(MATERIAL PROVIDED)

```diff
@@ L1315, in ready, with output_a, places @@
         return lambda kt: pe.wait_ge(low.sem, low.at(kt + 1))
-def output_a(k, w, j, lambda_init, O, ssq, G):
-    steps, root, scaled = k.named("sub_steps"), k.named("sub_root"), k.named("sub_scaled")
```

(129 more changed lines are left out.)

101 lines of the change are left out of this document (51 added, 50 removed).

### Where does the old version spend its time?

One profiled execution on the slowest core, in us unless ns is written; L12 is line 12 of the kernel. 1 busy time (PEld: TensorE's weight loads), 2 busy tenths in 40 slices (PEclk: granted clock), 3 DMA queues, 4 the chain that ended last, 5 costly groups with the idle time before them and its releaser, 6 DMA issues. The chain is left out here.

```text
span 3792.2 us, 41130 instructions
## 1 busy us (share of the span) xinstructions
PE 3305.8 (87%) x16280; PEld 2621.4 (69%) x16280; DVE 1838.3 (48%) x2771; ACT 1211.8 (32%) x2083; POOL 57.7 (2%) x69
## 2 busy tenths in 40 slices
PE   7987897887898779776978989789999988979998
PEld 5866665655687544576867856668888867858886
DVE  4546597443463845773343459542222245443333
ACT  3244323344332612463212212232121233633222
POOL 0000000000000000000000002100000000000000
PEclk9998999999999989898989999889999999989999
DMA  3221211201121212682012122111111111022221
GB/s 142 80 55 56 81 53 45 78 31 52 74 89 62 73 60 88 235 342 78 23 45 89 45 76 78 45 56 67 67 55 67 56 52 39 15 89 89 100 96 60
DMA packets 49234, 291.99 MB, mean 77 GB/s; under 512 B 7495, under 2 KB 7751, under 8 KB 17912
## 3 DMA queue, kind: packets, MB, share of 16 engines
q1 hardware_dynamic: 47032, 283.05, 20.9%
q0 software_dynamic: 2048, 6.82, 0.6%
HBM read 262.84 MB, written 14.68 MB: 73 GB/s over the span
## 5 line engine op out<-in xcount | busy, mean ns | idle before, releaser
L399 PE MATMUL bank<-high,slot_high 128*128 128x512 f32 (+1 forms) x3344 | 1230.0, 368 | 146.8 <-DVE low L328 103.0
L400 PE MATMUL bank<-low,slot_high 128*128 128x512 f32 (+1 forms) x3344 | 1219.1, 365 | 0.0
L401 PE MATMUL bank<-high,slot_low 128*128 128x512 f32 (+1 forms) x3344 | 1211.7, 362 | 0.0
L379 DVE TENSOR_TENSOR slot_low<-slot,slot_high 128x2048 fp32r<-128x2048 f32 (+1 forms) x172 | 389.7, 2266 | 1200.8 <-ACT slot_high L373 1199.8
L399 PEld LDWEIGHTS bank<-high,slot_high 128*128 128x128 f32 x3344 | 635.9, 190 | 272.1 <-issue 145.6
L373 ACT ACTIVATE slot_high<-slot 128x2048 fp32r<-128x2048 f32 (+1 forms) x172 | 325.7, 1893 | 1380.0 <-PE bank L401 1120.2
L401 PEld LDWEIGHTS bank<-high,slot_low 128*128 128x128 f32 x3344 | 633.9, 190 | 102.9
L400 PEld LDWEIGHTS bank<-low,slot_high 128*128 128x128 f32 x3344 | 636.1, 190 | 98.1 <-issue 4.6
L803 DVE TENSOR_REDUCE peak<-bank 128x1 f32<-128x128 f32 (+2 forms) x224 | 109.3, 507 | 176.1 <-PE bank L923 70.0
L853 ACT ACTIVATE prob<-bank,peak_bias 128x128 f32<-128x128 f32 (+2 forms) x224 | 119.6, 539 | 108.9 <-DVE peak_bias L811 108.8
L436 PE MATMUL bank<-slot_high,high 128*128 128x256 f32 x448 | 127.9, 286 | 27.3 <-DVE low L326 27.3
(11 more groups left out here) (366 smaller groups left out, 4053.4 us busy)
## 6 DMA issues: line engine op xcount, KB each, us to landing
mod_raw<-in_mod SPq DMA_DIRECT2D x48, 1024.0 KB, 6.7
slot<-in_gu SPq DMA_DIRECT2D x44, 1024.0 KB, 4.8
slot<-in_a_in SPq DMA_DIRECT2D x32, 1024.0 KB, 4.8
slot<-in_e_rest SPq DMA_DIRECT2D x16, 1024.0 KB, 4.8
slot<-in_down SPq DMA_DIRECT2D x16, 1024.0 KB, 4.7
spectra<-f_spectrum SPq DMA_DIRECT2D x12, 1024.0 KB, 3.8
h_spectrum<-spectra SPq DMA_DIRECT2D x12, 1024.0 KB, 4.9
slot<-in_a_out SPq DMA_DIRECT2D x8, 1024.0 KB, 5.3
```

(End MATERIAL PROVIDED)

_YOUR INSTRUCTIONS_
Report each line of the data that includes the string "lines".

_PROBLEM SOLUTION_
(129 more changed lines are left out.)
101 lines of the change are left out of this document (51 added, 50 removed).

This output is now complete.